§ Exercise materials
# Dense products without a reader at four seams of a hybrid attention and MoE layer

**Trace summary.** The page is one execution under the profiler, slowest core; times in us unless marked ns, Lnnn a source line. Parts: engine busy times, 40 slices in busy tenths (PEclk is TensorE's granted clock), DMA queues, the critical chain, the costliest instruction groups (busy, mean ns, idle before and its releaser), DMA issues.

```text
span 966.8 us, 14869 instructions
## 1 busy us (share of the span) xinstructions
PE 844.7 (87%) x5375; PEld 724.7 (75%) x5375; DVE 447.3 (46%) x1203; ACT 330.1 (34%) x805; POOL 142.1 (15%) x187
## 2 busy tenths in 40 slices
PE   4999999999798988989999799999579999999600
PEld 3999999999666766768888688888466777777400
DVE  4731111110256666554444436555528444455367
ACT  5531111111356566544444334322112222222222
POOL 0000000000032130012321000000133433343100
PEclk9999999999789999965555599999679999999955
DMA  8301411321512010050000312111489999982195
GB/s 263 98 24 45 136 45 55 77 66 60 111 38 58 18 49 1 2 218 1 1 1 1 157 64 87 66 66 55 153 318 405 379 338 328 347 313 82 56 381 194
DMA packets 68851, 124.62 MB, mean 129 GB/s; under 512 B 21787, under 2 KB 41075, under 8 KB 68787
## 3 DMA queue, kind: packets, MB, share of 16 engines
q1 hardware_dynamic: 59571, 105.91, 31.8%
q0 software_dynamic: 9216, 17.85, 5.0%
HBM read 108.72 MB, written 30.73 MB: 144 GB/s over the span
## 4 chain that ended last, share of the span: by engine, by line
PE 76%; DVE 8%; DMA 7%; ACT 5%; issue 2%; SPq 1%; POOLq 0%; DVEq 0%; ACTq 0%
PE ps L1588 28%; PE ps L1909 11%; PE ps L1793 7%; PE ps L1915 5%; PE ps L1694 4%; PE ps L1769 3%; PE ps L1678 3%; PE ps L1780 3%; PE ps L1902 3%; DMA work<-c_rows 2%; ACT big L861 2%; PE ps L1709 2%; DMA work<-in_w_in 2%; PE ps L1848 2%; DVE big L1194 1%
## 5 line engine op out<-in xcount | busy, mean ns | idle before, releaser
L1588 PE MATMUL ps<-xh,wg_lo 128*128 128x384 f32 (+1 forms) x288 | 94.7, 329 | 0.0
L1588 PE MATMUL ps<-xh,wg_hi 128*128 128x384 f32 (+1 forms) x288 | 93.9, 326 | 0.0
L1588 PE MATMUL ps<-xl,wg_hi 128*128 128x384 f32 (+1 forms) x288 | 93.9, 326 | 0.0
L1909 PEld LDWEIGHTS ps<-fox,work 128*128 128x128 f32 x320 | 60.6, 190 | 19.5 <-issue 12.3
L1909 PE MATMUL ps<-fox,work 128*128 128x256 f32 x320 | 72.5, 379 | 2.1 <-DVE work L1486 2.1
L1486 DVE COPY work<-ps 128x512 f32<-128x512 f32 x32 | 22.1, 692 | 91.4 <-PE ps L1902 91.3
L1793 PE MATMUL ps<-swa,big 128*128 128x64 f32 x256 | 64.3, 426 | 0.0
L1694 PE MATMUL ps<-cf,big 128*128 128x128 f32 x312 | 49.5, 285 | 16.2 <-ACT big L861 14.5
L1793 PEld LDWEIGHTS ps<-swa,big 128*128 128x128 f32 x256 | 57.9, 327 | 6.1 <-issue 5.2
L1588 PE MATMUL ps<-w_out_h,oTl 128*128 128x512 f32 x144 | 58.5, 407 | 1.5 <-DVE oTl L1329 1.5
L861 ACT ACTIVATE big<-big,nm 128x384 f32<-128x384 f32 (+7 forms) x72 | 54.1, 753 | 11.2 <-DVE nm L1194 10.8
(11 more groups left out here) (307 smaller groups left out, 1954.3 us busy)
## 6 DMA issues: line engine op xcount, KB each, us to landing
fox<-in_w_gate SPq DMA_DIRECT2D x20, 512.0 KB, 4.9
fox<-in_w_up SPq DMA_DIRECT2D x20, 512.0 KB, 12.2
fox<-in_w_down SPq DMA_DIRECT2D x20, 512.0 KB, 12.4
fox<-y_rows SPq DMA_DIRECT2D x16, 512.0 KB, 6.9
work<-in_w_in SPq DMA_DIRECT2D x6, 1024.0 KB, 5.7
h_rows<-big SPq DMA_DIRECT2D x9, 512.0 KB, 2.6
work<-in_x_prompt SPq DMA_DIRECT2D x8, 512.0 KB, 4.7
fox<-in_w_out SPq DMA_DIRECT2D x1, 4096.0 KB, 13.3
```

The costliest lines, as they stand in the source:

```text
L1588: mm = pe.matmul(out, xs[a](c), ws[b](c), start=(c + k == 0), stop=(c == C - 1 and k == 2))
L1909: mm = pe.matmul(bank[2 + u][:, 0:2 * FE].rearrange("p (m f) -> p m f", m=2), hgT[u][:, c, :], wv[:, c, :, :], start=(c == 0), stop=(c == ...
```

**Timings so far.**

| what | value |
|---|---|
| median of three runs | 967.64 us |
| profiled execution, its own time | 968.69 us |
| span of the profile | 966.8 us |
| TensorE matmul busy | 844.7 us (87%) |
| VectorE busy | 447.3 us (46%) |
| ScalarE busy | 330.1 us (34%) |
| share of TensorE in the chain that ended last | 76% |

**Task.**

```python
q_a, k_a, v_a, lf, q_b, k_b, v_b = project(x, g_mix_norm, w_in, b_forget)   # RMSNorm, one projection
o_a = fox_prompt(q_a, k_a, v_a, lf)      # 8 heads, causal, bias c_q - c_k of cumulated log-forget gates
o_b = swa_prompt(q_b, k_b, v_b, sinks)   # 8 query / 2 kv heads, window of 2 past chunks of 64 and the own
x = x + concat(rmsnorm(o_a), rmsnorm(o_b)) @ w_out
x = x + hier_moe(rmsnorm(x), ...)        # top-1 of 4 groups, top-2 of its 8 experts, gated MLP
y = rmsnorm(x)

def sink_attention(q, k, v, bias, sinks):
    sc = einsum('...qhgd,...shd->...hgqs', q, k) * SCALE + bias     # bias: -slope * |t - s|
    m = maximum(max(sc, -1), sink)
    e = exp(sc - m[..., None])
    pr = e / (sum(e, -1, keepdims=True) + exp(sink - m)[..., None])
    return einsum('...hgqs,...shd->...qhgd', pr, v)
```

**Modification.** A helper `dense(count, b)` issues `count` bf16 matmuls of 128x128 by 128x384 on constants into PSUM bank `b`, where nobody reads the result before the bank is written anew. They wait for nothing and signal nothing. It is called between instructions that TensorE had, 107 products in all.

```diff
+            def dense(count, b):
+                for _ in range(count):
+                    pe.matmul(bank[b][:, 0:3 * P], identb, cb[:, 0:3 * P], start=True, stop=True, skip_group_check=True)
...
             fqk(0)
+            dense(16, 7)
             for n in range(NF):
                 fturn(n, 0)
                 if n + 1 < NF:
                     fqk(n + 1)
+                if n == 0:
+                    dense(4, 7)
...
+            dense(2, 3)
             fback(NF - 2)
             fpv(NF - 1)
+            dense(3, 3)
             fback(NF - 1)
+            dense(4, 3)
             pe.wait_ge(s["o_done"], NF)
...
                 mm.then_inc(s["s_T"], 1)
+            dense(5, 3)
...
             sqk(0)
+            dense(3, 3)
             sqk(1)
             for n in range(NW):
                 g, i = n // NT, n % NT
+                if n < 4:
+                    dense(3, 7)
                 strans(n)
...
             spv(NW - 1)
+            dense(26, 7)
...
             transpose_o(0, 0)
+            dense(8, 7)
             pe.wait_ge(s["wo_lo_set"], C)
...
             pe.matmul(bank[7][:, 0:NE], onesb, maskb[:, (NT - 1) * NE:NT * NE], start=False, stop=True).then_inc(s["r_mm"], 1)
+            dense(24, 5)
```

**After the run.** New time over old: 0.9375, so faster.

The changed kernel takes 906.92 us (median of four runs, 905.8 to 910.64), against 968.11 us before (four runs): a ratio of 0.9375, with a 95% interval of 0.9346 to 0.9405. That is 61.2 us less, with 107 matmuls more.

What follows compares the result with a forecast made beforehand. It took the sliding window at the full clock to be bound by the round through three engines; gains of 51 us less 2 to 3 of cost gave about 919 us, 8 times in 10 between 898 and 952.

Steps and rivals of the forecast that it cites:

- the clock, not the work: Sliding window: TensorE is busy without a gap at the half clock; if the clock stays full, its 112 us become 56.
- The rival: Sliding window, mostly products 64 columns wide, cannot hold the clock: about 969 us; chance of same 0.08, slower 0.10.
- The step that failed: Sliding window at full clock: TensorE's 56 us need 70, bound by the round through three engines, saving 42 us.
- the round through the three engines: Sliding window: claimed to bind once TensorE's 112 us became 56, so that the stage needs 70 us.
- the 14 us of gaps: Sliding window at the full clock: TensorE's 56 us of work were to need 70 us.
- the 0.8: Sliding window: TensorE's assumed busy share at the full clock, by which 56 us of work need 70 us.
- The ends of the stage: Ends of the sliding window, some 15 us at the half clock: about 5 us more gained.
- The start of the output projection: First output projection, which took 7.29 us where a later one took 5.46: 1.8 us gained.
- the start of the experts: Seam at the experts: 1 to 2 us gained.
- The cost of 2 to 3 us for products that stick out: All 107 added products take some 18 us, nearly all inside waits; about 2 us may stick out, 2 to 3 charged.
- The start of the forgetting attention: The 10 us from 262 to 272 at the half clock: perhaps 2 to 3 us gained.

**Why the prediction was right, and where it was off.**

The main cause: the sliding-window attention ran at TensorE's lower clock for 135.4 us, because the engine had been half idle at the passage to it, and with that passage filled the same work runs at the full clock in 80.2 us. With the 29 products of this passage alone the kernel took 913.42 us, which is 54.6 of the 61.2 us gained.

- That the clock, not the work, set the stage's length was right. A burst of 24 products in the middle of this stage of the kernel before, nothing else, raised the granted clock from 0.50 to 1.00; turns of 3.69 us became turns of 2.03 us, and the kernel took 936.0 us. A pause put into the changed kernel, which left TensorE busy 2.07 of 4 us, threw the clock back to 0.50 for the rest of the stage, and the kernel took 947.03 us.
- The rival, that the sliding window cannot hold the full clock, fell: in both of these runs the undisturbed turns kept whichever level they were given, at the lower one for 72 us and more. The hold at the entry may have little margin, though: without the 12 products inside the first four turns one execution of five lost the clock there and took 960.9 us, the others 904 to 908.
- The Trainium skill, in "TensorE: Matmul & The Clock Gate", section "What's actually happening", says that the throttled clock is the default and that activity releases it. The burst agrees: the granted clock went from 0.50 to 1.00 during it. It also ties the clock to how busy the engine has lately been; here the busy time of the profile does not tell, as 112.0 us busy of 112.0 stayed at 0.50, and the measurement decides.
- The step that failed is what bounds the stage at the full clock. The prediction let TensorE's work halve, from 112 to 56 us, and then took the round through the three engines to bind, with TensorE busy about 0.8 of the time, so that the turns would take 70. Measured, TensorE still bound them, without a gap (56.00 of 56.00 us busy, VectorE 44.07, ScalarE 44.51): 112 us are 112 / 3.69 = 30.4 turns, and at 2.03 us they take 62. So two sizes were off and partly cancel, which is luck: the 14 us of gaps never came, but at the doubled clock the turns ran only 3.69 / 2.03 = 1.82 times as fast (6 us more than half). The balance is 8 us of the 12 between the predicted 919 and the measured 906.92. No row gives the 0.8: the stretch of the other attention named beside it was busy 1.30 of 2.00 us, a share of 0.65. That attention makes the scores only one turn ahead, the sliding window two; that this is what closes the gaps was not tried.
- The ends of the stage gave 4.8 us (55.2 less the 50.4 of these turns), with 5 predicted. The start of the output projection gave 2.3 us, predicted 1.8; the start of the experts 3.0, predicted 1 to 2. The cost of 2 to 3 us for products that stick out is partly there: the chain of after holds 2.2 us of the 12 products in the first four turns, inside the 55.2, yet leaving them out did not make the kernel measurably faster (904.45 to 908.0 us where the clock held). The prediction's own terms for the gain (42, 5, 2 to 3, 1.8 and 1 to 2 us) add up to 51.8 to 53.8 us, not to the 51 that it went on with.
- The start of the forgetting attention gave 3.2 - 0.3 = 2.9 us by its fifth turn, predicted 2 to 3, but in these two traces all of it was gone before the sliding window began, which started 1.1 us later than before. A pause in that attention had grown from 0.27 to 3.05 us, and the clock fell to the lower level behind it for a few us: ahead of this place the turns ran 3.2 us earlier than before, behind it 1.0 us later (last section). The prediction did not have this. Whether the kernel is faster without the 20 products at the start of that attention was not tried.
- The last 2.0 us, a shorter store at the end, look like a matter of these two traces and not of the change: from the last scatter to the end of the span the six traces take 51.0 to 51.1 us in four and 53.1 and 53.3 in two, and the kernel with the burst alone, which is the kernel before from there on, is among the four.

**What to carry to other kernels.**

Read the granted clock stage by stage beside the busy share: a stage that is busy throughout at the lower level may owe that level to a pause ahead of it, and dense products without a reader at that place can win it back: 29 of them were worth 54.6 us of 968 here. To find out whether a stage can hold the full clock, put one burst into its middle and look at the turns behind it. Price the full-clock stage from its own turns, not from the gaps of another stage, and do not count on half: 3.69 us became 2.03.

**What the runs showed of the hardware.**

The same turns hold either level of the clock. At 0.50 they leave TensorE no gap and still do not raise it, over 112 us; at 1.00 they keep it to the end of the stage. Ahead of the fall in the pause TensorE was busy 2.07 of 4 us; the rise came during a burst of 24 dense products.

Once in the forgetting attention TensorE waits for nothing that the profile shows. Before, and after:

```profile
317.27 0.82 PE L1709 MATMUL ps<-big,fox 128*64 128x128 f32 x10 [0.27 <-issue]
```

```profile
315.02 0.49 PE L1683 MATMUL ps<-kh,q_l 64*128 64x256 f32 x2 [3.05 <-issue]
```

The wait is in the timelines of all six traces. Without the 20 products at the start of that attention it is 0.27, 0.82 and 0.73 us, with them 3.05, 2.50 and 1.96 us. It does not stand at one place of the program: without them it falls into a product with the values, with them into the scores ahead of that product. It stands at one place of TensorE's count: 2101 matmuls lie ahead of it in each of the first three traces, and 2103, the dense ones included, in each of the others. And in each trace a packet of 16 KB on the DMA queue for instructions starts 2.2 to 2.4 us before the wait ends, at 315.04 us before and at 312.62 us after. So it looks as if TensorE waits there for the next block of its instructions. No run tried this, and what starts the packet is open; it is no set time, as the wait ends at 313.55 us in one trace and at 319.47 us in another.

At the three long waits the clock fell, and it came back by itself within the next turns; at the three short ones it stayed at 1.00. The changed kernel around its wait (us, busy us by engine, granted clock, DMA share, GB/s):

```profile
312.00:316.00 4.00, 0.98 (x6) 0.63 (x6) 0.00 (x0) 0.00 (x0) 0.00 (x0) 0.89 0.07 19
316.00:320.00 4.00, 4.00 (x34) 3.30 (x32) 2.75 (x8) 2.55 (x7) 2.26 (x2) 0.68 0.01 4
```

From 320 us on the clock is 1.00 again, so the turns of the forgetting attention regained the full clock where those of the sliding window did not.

§ Task details
Check each line of the listing above for the string "over" and return those that contain it.

§ Solution to this problem
HBM read 108.72 MB, written 30.73 MB: 144 GB/s over the span
**After the run.** New time over old: 0.9375, so faster.
The same turns hold either level of the clock. At 0.50 they leave TensorE no gap and still do not raise it, over 112 us; at 1.00 they keep it to the end of the stage. Ahead of the fall in the pause TensorE was busy 2.07 of 4 us; the rise came during a burst of 24 dense products.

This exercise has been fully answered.